Task instructions - The lines you return should be those containing the string "increments", taken from the data below.
=-=-=-=-=
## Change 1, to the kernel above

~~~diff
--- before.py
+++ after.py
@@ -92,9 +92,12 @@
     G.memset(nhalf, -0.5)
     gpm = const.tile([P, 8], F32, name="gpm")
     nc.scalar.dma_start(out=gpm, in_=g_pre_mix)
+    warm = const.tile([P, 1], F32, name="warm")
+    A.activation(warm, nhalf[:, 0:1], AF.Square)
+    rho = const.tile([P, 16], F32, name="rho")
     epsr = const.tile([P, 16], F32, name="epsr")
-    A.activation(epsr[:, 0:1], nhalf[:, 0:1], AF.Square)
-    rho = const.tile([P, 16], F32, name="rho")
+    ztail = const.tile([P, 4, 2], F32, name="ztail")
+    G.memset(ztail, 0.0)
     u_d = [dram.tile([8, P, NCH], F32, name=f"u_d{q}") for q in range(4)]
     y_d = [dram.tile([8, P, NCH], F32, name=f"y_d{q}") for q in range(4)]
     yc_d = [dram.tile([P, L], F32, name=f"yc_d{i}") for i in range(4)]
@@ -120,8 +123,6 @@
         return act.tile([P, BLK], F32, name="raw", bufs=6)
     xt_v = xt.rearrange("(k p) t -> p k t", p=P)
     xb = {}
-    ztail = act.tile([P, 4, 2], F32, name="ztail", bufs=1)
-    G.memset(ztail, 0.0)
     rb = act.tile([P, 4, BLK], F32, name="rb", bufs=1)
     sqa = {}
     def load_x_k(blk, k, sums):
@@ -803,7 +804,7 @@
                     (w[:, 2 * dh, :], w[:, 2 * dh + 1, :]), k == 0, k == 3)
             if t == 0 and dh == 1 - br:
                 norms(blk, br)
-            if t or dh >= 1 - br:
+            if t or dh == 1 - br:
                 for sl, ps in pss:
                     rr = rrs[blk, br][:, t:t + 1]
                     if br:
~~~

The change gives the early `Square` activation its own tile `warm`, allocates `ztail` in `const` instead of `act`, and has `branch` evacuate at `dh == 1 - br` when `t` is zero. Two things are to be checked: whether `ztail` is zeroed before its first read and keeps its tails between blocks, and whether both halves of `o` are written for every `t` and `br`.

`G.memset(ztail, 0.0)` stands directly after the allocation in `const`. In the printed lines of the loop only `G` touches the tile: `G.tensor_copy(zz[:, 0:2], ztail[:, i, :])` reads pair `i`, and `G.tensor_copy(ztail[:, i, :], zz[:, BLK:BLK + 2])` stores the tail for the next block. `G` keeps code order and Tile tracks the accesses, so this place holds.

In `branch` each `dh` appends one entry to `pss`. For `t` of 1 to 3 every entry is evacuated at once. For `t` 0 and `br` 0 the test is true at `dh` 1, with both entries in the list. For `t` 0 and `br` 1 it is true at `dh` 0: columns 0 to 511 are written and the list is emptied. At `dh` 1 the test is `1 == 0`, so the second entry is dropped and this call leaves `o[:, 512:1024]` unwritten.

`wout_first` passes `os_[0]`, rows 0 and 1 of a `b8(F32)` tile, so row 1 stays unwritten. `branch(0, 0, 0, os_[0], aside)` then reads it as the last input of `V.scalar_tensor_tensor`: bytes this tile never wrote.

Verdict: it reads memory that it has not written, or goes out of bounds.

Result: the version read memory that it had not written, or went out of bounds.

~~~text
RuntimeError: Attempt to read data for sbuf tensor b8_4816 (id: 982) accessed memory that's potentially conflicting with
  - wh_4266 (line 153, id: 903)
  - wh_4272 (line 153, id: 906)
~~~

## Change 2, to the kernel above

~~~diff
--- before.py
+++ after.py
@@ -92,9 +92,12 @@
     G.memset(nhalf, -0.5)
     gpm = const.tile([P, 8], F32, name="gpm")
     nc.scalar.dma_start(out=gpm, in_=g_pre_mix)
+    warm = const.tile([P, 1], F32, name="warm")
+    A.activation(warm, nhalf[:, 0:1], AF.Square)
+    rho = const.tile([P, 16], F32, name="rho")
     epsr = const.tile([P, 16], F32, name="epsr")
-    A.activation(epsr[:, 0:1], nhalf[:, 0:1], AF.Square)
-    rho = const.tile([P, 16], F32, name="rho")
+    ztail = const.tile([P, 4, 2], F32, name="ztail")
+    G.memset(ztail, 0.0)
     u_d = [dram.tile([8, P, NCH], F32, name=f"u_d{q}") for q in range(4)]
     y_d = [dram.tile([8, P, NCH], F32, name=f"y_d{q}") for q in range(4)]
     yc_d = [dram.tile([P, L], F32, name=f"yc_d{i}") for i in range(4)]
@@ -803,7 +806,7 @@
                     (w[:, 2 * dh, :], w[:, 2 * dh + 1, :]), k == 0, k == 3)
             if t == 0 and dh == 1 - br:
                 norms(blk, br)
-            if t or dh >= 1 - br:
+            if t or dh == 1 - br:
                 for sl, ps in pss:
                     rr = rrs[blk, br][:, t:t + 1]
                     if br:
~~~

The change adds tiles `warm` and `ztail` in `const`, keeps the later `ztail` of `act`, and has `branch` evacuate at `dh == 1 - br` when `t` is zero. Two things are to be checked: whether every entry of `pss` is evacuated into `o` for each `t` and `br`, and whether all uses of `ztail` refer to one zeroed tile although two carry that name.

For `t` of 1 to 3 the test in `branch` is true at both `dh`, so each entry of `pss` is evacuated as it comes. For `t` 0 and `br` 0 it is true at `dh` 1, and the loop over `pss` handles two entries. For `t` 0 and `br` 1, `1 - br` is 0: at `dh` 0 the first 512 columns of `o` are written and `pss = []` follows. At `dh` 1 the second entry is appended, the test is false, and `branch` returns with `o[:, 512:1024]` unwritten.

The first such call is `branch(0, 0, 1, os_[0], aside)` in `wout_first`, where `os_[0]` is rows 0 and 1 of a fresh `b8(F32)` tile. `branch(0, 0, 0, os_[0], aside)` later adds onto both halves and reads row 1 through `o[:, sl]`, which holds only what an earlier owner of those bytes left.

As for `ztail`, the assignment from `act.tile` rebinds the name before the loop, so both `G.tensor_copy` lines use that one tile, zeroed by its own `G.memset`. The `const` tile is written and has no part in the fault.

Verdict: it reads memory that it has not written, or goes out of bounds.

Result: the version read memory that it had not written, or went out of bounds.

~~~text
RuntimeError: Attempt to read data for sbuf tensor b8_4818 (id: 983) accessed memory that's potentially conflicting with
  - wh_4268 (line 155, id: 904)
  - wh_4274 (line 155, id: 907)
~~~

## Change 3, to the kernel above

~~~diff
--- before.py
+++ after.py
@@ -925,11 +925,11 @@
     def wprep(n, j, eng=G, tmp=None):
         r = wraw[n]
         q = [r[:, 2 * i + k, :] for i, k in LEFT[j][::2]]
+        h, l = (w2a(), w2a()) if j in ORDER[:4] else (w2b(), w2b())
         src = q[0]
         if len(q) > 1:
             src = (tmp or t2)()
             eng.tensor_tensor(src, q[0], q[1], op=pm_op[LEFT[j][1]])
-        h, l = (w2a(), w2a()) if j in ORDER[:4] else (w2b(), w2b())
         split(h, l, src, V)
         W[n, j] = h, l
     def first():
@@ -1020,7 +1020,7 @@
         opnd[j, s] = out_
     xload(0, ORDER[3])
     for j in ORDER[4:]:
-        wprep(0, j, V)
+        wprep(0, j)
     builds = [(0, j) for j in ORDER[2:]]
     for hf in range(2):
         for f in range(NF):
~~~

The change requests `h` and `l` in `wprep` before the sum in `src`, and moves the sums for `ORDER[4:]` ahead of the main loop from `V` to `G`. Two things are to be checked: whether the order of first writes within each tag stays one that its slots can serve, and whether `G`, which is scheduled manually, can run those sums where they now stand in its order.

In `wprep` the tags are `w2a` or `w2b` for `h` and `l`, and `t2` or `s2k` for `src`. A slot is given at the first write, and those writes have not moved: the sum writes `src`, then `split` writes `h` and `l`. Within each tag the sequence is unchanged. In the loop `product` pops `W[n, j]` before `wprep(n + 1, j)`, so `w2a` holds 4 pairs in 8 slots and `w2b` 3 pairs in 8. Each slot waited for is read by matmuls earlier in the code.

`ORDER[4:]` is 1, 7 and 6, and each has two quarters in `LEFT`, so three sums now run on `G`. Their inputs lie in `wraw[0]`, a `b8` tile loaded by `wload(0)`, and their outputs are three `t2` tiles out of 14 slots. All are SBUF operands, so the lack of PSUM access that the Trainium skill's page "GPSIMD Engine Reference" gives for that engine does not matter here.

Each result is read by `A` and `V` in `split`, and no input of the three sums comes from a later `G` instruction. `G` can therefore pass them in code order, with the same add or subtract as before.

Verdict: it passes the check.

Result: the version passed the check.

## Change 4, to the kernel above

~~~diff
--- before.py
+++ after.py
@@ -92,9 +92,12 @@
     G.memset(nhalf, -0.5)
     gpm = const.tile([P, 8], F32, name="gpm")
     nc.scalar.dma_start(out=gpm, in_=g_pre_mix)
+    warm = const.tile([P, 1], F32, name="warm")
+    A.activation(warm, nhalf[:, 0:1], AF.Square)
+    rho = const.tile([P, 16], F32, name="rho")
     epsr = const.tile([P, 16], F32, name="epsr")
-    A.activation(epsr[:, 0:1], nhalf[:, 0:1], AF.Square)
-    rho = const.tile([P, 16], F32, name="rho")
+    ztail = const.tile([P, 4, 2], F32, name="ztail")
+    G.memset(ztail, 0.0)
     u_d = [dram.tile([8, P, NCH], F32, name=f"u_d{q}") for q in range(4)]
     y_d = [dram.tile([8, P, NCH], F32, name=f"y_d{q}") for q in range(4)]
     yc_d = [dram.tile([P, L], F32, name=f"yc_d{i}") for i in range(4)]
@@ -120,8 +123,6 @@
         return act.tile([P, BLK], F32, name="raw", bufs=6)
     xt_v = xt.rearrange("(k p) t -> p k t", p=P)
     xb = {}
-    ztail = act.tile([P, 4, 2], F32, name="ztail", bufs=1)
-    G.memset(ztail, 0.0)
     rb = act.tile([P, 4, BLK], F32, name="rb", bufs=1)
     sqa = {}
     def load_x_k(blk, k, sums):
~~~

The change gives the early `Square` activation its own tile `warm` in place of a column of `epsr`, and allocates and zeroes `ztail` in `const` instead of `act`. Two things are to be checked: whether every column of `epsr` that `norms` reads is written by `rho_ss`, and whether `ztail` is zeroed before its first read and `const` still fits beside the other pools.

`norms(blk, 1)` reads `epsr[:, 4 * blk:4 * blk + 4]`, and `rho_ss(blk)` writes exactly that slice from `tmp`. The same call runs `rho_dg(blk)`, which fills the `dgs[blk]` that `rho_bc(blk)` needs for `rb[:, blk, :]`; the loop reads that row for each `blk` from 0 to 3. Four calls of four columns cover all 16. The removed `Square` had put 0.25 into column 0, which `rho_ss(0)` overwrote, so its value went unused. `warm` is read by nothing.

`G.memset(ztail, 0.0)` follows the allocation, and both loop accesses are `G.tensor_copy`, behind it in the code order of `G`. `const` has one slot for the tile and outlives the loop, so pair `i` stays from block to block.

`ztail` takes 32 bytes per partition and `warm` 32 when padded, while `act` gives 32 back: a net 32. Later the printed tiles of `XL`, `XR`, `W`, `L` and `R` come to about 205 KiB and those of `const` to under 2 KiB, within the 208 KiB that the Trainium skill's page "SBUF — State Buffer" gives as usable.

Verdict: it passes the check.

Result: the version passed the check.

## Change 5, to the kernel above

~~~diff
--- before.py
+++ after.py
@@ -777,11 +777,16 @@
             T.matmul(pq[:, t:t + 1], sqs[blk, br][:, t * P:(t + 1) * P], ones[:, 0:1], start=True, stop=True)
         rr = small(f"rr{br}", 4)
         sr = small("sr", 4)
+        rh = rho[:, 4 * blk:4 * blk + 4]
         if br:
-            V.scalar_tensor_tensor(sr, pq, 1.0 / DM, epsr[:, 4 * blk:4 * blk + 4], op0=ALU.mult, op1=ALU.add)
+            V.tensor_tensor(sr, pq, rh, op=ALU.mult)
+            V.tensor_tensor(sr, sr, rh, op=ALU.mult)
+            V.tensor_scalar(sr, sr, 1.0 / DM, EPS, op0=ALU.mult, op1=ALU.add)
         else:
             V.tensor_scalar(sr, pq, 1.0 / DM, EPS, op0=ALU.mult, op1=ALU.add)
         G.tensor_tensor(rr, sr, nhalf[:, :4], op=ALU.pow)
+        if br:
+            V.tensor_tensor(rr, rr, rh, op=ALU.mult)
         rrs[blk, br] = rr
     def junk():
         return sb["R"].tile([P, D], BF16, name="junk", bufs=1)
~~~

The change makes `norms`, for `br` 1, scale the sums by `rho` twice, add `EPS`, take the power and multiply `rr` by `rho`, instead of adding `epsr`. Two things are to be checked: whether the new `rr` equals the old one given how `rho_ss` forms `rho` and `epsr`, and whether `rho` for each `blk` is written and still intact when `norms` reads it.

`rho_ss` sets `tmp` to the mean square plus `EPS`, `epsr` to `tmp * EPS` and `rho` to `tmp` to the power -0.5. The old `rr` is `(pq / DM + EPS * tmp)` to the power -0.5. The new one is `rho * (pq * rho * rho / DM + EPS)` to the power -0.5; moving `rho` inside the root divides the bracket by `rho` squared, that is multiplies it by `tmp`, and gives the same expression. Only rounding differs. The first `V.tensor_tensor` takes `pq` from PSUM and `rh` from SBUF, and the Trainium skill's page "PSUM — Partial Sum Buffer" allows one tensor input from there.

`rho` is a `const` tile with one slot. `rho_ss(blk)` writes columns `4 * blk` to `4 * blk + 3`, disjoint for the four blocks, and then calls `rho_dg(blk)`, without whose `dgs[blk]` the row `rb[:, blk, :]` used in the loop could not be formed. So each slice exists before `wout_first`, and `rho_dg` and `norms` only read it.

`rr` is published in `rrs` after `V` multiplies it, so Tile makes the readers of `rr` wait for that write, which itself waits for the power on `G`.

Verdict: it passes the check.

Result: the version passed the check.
=-=-=-=-=
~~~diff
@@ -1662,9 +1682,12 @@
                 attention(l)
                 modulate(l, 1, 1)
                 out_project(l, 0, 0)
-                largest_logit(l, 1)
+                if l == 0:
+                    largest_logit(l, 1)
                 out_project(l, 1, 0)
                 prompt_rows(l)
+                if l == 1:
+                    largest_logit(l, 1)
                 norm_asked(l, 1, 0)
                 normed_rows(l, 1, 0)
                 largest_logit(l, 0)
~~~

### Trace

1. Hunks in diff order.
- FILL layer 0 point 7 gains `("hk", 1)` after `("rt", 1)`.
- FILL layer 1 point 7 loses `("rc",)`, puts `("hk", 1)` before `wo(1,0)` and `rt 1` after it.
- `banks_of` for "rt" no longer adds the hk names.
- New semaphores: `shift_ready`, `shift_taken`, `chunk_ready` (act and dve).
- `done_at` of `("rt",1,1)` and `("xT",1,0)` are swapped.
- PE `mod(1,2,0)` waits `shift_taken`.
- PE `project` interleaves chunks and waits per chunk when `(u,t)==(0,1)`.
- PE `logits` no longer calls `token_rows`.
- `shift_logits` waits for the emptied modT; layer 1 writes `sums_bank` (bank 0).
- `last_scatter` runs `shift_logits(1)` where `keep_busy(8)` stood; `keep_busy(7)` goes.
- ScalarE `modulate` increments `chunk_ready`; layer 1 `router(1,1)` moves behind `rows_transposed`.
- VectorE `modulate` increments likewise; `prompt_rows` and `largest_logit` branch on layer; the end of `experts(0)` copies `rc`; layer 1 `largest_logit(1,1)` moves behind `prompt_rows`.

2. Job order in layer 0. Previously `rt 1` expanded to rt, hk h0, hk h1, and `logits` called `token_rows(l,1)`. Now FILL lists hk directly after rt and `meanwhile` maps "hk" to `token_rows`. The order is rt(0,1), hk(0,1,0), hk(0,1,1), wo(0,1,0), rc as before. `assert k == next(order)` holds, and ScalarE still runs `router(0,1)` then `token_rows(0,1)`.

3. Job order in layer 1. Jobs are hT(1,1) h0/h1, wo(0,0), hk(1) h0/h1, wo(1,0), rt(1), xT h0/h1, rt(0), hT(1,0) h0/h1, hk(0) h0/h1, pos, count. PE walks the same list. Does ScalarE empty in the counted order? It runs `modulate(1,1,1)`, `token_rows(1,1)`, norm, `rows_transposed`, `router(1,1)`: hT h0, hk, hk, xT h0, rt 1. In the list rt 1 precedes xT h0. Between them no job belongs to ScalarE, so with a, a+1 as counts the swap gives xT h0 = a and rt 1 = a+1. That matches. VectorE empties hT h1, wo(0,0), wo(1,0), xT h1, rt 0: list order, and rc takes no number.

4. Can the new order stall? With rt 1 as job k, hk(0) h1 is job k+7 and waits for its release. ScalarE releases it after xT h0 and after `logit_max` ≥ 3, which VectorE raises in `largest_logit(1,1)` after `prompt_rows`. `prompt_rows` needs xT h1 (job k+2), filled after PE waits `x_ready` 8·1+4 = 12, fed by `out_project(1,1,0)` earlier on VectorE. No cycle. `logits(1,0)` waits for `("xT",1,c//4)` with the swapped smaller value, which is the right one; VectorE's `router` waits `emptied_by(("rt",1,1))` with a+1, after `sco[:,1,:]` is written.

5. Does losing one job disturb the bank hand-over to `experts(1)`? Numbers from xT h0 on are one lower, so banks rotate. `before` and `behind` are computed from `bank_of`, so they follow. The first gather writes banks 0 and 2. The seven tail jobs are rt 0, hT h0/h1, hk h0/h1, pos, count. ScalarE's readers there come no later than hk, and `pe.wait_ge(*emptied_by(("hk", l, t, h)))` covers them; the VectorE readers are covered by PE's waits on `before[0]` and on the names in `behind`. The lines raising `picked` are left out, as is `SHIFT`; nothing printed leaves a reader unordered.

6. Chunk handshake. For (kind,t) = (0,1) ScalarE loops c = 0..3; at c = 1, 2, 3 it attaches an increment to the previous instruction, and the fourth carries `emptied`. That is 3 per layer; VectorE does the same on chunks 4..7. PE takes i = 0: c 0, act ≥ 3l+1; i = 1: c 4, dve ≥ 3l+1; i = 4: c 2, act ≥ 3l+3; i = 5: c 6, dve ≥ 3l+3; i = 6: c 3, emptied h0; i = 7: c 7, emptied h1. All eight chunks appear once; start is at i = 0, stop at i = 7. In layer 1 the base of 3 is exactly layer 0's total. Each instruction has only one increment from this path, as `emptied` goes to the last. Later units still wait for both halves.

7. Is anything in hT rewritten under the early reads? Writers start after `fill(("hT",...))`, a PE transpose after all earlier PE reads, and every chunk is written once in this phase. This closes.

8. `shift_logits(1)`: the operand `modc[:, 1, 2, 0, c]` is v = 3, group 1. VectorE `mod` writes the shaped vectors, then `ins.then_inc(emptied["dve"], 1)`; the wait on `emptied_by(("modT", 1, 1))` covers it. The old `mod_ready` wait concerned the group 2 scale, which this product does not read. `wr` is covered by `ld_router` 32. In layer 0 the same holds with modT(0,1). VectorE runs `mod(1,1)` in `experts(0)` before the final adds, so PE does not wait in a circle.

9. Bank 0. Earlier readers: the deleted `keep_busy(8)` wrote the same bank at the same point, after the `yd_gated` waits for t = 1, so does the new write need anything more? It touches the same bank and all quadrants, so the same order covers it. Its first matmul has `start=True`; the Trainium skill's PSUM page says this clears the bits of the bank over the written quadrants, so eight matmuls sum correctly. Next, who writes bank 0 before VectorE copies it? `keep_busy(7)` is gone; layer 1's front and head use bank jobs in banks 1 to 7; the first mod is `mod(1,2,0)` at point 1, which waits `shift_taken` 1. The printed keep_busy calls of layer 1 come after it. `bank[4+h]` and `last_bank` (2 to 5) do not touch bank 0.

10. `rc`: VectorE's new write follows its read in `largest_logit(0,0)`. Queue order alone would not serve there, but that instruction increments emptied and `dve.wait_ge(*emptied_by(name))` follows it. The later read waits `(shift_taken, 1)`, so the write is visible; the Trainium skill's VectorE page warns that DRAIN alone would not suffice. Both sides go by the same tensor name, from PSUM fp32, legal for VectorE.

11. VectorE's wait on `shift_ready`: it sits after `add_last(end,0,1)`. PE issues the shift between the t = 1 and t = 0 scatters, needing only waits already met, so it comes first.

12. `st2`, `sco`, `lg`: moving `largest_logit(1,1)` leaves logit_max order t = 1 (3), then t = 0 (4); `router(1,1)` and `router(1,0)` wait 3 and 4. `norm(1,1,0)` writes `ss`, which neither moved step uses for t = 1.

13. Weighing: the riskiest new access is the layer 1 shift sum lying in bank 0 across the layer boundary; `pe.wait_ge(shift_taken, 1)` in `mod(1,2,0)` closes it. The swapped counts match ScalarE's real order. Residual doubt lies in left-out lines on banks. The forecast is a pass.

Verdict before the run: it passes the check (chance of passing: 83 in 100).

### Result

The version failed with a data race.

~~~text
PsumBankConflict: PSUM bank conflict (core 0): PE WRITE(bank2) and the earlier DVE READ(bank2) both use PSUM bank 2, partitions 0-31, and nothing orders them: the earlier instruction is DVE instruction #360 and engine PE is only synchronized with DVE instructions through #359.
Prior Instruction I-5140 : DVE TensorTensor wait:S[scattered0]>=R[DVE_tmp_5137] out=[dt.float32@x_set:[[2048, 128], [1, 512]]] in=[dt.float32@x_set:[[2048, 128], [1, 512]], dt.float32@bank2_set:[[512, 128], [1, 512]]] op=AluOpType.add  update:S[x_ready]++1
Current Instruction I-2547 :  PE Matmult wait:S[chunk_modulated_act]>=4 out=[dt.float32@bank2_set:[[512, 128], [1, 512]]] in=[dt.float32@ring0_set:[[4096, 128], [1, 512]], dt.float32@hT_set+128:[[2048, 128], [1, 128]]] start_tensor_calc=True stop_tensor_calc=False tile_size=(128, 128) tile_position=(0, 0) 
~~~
=-=-=-=-=
Your response -
- ScalarE `modulate` increments `chunk_ready`; layer 1 `router(1,1)` moves behind `rows_transposed`.
- VectorE `modulate` increments likewise; `prompt_rows` and `largest_logit` branch on layer; the end of `experts(0)` copies `rc`; layer 1 `largest_logit(1,1)` moves behind `prompt_rows`.
10. `rc`: VectorE's new write follows its read in `largest_logit(0,0)`. Queue order alone would not serve there, but that instruction increments emptied and `dve.wait_ge(*emptied_by(name))` follows it. The later read waits `(shift_taken, 1)`, so the write is visible; the Trainium skill's VectorE page warns that DRAIN alone would not suffice. Both sides go by the same tensor name, from PSUM fp32, legal for VectorE.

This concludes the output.